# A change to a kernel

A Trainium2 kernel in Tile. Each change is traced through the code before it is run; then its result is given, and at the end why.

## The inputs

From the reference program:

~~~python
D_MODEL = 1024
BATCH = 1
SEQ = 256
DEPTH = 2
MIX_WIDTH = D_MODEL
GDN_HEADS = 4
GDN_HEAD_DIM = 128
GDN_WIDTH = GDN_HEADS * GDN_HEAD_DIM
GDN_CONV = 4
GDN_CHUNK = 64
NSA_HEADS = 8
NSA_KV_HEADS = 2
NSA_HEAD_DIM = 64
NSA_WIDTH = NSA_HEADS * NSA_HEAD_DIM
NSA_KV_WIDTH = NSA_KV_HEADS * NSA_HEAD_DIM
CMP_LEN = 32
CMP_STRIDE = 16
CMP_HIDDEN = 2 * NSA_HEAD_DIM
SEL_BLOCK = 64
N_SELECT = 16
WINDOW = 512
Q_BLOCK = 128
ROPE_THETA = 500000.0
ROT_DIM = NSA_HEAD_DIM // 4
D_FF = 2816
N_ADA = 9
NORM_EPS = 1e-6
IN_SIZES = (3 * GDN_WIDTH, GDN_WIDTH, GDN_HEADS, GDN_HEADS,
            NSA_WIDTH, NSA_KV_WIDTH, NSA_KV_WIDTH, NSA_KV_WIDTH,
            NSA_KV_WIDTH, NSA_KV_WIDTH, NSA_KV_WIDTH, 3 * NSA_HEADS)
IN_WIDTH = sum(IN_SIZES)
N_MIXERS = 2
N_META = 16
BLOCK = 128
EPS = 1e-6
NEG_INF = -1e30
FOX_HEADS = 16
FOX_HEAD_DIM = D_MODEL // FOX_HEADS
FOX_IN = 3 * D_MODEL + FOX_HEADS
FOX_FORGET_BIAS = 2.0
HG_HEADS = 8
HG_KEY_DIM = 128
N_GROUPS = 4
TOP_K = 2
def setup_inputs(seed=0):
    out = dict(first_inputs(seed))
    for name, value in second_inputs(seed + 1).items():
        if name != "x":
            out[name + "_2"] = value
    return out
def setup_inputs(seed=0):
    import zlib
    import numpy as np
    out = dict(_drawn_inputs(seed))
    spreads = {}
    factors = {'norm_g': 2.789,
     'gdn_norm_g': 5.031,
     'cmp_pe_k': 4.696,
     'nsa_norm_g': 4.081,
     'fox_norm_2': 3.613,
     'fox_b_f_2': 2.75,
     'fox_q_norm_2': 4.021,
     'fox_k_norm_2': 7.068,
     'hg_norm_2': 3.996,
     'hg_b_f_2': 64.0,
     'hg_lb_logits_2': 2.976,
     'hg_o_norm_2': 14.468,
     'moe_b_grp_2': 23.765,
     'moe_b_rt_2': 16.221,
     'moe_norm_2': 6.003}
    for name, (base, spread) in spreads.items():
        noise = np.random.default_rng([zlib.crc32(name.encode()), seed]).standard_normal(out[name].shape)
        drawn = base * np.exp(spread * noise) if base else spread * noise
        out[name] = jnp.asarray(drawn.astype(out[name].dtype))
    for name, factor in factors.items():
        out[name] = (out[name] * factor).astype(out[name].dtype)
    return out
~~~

--

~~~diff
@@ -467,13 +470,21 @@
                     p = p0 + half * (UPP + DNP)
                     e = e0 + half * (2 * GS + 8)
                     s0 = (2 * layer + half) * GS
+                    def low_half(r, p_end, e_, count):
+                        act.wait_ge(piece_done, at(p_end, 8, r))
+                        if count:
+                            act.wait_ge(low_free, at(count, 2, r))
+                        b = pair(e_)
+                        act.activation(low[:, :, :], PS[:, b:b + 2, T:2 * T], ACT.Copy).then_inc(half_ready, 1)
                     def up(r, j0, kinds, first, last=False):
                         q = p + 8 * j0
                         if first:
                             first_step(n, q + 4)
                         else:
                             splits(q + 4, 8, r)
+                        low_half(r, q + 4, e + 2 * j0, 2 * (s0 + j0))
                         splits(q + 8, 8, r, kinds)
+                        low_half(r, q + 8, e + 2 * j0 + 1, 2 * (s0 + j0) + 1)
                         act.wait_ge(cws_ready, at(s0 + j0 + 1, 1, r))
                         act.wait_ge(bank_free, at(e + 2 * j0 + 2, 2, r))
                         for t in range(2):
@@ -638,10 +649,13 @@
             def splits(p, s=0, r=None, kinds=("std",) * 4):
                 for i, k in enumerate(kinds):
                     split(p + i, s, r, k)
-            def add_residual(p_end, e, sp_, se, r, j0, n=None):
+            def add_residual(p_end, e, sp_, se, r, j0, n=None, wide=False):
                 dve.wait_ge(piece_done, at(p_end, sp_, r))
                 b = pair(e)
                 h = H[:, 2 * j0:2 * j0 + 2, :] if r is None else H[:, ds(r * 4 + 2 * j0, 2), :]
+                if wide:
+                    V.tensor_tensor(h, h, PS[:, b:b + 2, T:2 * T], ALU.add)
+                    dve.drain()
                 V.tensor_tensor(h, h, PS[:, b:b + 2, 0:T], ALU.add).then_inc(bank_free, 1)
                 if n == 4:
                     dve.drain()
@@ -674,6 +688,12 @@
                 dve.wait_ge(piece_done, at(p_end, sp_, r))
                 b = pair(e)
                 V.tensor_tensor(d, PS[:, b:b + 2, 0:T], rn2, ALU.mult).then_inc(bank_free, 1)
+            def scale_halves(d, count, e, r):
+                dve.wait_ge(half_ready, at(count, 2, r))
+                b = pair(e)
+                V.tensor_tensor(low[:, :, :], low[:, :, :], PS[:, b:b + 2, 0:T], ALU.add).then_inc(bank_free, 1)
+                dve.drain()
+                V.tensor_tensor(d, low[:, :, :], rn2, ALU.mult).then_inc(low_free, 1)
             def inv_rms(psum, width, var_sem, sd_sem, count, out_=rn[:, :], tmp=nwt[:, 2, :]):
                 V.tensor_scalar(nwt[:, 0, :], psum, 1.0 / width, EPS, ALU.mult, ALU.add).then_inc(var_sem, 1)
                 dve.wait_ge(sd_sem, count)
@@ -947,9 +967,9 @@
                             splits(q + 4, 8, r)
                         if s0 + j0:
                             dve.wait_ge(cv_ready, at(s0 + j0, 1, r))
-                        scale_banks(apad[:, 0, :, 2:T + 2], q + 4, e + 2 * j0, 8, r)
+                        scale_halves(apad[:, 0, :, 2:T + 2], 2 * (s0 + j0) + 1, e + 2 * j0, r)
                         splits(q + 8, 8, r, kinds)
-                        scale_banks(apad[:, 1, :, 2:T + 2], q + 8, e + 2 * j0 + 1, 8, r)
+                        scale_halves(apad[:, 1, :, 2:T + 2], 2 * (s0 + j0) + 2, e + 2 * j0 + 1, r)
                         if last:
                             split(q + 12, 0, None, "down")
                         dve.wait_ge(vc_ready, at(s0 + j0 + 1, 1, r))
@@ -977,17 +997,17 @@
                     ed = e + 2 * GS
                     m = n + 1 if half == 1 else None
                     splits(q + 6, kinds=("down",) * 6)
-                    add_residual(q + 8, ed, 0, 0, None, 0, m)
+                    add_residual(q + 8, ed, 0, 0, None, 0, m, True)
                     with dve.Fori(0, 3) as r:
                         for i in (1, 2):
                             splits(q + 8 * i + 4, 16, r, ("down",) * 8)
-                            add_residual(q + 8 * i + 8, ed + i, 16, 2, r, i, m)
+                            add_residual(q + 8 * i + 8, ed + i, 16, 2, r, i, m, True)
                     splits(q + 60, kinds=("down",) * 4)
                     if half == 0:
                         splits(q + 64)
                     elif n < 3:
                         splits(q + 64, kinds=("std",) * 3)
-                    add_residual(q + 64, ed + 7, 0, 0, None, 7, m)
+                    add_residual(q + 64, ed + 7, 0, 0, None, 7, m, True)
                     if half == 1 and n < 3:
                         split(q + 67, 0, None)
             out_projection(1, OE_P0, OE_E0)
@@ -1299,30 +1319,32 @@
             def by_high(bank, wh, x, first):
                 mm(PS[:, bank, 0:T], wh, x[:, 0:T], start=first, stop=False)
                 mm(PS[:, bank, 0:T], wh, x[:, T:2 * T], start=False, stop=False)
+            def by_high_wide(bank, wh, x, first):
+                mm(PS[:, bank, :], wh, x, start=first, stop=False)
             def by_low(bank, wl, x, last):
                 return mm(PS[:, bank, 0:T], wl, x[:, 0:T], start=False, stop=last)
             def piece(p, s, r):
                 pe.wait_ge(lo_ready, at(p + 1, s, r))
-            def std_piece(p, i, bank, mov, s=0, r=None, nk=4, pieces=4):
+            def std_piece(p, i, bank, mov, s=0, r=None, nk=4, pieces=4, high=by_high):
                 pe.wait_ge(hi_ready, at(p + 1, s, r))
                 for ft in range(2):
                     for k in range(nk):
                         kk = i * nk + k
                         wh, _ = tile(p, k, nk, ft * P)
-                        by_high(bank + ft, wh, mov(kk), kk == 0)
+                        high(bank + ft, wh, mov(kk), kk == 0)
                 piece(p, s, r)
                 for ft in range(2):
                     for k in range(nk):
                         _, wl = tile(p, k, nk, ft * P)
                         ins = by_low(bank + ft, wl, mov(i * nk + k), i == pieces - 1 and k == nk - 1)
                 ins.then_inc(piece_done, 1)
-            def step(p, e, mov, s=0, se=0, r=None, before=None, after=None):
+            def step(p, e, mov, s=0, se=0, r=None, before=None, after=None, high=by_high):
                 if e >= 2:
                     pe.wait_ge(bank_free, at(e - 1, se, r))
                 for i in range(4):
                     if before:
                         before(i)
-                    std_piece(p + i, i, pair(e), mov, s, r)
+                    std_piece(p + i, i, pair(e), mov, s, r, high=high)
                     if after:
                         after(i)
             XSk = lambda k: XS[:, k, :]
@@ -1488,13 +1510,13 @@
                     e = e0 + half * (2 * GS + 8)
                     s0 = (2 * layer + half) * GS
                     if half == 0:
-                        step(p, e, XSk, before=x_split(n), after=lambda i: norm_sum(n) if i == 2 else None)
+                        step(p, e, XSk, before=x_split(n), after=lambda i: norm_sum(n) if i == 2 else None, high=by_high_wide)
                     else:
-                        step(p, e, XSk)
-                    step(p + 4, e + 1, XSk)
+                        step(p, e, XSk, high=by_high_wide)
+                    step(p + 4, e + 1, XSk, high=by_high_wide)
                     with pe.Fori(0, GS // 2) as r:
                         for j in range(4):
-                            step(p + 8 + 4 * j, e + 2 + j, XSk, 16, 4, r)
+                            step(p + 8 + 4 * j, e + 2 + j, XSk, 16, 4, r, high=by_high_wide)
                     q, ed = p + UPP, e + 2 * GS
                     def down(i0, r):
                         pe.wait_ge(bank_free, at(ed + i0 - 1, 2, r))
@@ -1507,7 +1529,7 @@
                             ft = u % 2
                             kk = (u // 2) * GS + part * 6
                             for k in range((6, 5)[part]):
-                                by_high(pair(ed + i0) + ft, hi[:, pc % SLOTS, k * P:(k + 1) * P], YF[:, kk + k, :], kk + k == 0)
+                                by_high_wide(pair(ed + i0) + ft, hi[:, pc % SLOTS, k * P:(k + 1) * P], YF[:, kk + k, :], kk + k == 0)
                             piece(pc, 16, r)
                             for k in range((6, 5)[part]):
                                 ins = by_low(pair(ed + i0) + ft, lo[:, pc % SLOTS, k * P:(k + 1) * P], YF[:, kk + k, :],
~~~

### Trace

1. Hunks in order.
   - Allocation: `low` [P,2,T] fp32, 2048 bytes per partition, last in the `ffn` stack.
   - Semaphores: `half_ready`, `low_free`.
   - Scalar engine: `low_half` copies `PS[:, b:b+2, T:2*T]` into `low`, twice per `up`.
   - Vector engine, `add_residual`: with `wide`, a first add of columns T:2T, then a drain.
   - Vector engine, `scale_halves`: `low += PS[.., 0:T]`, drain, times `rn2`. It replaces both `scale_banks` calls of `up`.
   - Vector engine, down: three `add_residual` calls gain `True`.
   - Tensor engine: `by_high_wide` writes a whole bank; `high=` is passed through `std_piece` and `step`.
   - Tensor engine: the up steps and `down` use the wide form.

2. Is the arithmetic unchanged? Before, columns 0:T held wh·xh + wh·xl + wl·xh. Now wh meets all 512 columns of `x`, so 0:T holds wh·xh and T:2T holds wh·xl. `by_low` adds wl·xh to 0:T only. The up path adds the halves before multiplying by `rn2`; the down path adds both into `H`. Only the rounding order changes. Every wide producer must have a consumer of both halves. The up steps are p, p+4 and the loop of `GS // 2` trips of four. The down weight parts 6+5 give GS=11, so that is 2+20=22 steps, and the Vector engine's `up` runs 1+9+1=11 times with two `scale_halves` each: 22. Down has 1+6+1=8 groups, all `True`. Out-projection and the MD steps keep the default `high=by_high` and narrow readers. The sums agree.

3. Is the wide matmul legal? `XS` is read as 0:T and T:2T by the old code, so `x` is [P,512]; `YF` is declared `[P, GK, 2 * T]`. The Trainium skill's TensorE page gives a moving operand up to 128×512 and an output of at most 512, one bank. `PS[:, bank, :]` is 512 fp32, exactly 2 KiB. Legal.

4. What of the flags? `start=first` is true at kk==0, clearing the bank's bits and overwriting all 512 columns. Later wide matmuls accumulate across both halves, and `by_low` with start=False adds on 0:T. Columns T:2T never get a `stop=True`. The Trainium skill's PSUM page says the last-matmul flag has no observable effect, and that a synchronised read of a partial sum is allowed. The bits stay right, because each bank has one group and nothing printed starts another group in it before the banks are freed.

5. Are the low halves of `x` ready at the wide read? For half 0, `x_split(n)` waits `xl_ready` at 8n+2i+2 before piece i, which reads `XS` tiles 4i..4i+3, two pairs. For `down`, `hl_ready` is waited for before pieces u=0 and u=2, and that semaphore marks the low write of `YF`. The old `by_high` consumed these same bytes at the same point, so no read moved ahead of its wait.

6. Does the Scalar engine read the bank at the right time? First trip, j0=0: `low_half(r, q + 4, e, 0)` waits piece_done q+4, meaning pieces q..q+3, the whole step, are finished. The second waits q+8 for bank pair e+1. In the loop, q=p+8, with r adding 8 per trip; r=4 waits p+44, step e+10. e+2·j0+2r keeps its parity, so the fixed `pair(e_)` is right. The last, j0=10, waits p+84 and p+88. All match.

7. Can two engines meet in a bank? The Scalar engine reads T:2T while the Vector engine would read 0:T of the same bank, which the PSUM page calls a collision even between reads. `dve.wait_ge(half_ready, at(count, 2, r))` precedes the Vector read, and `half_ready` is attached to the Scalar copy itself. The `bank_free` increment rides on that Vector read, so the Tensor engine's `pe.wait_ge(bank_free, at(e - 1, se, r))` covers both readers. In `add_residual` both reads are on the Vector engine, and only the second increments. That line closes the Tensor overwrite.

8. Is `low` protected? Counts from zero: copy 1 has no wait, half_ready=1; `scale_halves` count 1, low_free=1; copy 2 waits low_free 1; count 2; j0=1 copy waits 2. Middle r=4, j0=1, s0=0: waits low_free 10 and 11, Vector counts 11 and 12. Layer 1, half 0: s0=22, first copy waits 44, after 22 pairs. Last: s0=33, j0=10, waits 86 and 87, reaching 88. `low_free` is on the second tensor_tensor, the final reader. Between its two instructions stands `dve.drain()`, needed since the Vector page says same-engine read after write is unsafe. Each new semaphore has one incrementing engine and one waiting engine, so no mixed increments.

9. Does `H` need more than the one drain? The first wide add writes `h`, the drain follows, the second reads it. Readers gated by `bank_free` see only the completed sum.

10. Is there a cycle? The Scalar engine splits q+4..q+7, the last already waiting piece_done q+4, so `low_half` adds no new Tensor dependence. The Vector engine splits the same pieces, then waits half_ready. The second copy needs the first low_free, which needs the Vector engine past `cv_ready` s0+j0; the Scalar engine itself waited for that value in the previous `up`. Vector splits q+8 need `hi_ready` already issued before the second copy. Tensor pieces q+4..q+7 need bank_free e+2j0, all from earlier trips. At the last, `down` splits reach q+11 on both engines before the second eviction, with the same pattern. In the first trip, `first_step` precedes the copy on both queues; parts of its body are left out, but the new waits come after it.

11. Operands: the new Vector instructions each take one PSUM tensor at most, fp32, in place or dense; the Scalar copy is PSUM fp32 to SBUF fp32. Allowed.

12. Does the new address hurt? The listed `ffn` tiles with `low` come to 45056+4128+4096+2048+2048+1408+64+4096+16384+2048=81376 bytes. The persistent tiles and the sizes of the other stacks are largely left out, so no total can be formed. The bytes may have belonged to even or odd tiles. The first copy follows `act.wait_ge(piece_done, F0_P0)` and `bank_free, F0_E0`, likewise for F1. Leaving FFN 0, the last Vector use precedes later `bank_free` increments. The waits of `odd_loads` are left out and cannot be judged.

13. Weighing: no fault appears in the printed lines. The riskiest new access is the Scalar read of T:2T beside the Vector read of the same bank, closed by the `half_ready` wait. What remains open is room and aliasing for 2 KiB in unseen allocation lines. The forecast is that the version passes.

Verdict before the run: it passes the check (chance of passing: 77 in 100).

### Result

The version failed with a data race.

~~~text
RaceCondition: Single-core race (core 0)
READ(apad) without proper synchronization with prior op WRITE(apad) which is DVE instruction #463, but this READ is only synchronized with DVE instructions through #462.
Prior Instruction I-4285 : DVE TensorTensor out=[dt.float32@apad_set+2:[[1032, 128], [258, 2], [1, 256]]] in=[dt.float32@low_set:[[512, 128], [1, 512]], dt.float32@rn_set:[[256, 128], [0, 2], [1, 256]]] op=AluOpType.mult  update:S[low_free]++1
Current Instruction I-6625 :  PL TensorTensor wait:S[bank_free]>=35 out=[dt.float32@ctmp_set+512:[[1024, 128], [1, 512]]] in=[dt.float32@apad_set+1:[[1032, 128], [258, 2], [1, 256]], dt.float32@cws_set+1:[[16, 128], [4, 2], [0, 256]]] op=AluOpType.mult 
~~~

** Work instruction **
Could you find every line in the records above that has the string "trips" and copy it?

** Completed exercise **
2. Is the arithmetic unchanged? Before, columns 0:T held wh·xh + wh·xl + wl·xh. Now wh meets all 512 columns of `x`, so 0:T holds wh·xh and T:2T holds wh·xl. `by_low` adds wl·xh to 0:T only. The up path adds the halves before multiplying by `rn2`; the down path adds both into `H`. Only the rounding order changes. Every wide producer must have a consumer of both halves. The up steps are p, p+4 and the loop of `GS // 2` trips of four. The down weight parts 6+5 give GS=11, so that is 2+20=22 steps, and the Vector engine's `up` runs 1+9+1=11 times with two `scale_halves` each: 22. Down has 1+6+1=8 groups, all `True`. Out-projection and the MD steps keep the default `high=by_high` and narrow readers. The sums agree.
10. Is there a cycle? The Scalar engine splits q+4..q+7, the last already waiting piece_done q+4, so `low_half` adds no new Tensor dependence. The Vector engine splits the same pieces, then waits half_ready. The second copy needs the first low_free, which needs the Vector engine past `cv_ready` s0+j0; the Scalar engine itself waited for that value in the previous `up`. Vector splits q+8 need `hi_ready` already issued before the second copy. Tensor pieces q+4..q+7 need bank_free e+2j0, all from earlier trips. At the last, `down` splits reach q+11 on both engines before the second eviction, with the same pattern. In the first trip, `first_step` precedes the copy on both queues; parts of its body are left out, but the new waits come after it.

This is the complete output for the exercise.